--- Material provided Enclosed Below ---

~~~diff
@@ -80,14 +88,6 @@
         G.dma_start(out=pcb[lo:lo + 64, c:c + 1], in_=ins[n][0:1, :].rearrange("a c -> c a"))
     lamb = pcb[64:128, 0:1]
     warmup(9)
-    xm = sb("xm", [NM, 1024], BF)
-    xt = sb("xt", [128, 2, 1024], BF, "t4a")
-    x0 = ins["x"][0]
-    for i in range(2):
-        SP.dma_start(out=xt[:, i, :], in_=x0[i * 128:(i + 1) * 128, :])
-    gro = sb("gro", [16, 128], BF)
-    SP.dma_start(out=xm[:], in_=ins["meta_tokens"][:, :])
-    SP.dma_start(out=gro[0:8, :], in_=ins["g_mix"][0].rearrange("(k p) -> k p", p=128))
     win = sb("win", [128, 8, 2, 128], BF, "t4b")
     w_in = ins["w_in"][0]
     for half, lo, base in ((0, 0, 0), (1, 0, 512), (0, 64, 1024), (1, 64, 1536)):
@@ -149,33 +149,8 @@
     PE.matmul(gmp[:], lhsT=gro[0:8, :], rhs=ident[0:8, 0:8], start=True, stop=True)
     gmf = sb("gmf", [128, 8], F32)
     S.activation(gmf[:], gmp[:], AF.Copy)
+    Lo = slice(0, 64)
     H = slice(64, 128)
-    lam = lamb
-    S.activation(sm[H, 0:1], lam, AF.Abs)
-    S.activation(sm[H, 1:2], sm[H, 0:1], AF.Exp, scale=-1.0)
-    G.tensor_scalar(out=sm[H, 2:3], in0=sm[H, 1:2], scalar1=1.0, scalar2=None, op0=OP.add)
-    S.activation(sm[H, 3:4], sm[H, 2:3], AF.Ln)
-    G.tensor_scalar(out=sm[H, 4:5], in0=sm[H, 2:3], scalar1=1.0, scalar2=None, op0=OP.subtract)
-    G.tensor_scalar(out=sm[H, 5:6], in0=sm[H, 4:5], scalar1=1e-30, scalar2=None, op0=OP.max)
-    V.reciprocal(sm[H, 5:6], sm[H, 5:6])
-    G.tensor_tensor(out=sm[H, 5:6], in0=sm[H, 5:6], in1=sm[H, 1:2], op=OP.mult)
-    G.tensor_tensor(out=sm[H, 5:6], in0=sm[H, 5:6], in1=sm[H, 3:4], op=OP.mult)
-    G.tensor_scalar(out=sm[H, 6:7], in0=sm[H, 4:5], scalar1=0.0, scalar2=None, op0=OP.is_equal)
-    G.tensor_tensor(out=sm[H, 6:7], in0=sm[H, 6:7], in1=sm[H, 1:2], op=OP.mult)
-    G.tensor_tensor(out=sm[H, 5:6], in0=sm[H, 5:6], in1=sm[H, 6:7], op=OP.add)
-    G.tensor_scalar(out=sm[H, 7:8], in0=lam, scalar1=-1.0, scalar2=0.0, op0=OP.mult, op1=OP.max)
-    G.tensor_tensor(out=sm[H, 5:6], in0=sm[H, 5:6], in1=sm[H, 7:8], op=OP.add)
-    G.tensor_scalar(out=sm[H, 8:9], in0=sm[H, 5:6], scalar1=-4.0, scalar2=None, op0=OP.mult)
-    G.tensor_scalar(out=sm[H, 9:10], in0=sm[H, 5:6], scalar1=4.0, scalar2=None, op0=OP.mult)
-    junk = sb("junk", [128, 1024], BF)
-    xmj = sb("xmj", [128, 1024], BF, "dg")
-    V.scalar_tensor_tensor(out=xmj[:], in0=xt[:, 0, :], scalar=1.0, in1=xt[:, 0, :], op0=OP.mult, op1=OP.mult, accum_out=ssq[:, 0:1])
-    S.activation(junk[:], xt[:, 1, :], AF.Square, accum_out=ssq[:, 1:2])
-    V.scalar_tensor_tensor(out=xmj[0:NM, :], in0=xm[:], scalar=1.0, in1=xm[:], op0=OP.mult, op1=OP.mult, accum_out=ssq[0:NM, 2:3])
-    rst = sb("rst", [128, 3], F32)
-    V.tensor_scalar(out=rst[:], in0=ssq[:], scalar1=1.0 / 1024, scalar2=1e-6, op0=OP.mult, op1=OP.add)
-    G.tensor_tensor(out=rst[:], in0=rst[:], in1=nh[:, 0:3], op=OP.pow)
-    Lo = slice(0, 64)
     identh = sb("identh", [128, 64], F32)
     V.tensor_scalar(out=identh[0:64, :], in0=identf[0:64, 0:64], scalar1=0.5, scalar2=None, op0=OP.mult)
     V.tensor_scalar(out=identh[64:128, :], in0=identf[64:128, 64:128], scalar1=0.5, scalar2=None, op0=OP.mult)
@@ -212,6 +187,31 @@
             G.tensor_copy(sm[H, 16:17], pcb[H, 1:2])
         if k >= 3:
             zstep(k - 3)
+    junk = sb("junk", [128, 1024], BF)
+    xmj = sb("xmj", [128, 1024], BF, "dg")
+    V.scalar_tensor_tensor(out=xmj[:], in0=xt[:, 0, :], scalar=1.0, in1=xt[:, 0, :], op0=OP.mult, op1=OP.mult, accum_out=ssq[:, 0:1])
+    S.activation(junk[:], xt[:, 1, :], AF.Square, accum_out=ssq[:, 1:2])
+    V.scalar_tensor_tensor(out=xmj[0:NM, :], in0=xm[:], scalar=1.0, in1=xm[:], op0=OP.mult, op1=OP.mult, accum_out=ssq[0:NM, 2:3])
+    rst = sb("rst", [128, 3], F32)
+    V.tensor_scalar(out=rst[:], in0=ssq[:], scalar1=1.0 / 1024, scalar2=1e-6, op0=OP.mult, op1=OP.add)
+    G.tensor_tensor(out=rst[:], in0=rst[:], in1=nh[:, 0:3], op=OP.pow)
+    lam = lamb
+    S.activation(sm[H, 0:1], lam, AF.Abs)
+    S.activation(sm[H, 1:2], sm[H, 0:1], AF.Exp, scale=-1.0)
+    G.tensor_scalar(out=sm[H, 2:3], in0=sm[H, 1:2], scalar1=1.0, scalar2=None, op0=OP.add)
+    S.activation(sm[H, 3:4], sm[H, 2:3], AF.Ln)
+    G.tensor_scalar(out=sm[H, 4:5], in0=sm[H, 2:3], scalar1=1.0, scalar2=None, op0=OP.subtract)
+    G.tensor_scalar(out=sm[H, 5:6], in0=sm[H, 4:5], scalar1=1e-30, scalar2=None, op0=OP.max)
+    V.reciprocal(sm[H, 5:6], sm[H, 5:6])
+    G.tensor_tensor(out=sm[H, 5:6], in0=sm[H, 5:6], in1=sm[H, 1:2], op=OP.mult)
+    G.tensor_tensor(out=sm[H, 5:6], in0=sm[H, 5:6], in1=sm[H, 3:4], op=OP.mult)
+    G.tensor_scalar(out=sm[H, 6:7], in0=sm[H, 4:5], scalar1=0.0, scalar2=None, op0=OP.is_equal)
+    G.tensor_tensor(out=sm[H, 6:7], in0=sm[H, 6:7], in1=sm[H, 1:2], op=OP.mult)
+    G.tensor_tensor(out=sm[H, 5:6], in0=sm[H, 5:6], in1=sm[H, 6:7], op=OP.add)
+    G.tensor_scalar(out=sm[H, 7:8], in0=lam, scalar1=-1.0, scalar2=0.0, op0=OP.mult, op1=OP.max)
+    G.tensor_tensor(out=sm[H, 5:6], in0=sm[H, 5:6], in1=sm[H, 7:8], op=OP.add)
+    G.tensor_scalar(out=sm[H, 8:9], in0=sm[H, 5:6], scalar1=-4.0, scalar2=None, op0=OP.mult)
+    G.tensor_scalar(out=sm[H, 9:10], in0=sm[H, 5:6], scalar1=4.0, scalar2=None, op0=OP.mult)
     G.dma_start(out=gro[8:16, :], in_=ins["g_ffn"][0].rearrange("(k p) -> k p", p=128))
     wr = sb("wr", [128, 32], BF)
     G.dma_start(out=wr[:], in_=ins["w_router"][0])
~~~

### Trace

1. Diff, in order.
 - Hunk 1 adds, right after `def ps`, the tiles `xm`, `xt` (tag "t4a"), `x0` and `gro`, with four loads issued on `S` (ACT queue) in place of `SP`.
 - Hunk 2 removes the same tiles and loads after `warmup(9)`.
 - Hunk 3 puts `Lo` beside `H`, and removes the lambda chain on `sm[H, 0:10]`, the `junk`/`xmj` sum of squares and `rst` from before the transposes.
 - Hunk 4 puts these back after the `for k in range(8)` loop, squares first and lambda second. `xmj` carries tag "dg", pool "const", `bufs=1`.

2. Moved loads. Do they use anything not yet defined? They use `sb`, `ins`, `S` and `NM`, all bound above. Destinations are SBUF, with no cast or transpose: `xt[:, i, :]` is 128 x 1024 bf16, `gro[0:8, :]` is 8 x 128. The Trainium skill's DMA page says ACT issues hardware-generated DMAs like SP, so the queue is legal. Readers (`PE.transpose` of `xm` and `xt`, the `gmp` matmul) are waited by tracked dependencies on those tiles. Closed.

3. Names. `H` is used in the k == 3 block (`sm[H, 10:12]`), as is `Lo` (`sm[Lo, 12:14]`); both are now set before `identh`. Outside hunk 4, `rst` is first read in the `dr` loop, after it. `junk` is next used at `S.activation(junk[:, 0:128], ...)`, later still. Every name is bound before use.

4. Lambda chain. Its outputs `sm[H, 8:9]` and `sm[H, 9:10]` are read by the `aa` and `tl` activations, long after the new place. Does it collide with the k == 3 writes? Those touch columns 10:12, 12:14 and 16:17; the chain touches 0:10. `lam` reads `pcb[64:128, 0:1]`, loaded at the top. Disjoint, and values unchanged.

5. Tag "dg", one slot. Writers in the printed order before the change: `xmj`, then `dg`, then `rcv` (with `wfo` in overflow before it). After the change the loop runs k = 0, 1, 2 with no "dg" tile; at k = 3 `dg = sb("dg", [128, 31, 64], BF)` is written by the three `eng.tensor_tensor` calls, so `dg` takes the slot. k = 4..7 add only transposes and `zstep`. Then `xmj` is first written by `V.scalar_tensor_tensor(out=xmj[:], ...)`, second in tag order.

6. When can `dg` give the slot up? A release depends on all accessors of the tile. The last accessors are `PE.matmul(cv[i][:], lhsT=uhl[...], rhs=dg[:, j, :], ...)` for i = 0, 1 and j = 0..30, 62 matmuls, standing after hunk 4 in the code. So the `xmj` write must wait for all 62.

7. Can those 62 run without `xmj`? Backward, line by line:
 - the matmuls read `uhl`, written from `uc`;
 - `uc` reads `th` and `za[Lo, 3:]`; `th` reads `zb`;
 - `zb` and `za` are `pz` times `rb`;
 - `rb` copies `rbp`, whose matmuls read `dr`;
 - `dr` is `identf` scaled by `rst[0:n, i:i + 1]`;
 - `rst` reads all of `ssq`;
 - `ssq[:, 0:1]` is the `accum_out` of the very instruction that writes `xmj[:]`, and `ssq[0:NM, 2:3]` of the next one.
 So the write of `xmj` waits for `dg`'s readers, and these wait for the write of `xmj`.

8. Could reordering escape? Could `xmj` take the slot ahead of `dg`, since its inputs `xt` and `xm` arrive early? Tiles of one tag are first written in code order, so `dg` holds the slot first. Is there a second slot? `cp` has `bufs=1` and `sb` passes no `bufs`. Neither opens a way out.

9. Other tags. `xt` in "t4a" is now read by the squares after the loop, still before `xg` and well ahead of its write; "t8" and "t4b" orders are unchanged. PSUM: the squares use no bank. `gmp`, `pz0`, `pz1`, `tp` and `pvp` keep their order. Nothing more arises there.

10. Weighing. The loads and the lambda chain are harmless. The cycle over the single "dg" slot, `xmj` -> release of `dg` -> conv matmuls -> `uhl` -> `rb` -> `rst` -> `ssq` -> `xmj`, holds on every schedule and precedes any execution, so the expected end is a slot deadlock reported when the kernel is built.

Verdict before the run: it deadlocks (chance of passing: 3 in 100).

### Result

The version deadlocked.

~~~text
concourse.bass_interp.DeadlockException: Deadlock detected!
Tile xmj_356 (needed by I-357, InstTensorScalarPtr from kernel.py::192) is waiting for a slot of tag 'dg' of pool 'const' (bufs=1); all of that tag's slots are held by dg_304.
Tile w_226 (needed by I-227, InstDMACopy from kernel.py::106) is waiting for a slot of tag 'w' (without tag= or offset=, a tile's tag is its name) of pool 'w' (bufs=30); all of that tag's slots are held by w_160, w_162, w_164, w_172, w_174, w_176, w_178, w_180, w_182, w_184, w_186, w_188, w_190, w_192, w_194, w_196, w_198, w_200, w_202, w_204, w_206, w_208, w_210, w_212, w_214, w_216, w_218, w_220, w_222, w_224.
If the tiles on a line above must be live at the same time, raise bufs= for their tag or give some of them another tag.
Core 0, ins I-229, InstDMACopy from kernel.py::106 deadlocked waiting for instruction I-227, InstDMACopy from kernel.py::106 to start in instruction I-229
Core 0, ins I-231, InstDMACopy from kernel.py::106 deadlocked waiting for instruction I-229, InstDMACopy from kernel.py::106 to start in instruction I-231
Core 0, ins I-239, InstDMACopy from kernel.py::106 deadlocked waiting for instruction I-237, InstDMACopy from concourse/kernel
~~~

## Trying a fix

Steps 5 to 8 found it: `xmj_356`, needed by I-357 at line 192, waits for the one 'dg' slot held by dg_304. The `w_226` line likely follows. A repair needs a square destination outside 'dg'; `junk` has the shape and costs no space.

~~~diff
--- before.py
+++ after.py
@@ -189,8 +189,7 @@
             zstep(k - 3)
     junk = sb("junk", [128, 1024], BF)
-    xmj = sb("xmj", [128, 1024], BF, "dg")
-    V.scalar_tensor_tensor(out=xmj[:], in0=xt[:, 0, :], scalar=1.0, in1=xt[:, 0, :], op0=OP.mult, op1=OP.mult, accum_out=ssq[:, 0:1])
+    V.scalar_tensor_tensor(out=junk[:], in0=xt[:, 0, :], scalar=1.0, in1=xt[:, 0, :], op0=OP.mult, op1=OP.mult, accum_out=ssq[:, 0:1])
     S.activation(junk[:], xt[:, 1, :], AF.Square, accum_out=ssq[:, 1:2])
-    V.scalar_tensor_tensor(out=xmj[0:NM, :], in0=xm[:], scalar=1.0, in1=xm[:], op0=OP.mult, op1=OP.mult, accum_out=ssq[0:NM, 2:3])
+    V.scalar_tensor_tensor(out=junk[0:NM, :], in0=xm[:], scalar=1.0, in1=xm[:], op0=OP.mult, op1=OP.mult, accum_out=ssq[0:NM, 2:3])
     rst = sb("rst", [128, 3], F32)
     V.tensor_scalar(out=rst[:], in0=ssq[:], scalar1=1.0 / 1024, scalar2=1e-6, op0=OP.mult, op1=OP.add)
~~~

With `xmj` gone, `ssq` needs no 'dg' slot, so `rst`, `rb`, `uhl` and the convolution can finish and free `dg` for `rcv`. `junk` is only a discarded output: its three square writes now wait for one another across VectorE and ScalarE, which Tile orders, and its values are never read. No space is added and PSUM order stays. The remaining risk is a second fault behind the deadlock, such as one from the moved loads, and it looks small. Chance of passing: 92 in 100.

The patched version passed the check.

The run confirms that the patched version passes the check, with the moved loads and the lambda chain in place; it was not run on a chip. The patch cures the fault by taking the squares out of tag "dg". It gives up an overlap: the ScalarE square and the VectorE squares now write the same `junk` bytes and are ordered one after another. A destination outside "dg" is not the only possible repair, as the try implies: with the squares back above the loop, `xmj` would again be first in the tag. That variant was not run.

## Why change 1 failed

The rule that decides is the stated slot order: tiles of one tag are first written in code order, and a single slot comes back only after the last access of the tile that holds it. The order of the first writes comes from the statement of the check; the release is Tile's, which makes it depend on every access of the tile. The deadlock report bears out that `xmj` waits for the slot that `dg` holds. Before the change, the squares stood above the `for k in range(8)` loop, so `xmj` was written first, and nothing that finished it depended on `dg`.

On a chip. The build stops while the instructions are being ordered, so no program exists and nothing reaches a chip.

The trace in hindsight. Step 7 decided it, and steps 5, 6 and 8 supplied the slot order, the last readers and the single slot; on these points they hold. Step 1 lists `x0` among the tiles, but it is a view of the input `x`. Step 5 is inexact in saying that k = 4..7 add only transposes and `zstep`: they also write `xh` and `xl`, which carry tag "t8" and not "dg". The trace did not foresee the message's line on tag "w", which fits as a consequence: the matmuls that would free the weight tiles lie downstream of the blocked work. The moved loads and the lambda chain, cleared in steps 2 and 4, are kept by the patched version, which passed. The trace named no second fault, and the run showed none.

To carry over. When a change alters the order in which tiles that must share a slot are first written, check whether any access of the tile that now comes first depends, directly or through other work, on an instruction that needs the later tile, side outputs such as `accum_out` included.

--- End of Enclosed Material provided ---

- **Problem details**:
Would you please copy every line in the data that contains the word "deadlocked"?

- **Written solution**:
The version deadlocked.
Core 0, ins I-229, InstDMACopy from kernel.py::106 deadlocked waiting for instruction I-227, InstDMACopy from kernel.py::106 to start in instruction I-229
Core 0, ins I-231, InstDMACopy from kernel.py::106 deadlocked waiting for instruction I-229, InstDMACopy from kernel.py::106 to start in instruction I-231
Core 0, ins I-239, InstDMACopy from kernel.py::106 deadlocked waiting for instruction I-237, InstDMACopy from concourse/kernel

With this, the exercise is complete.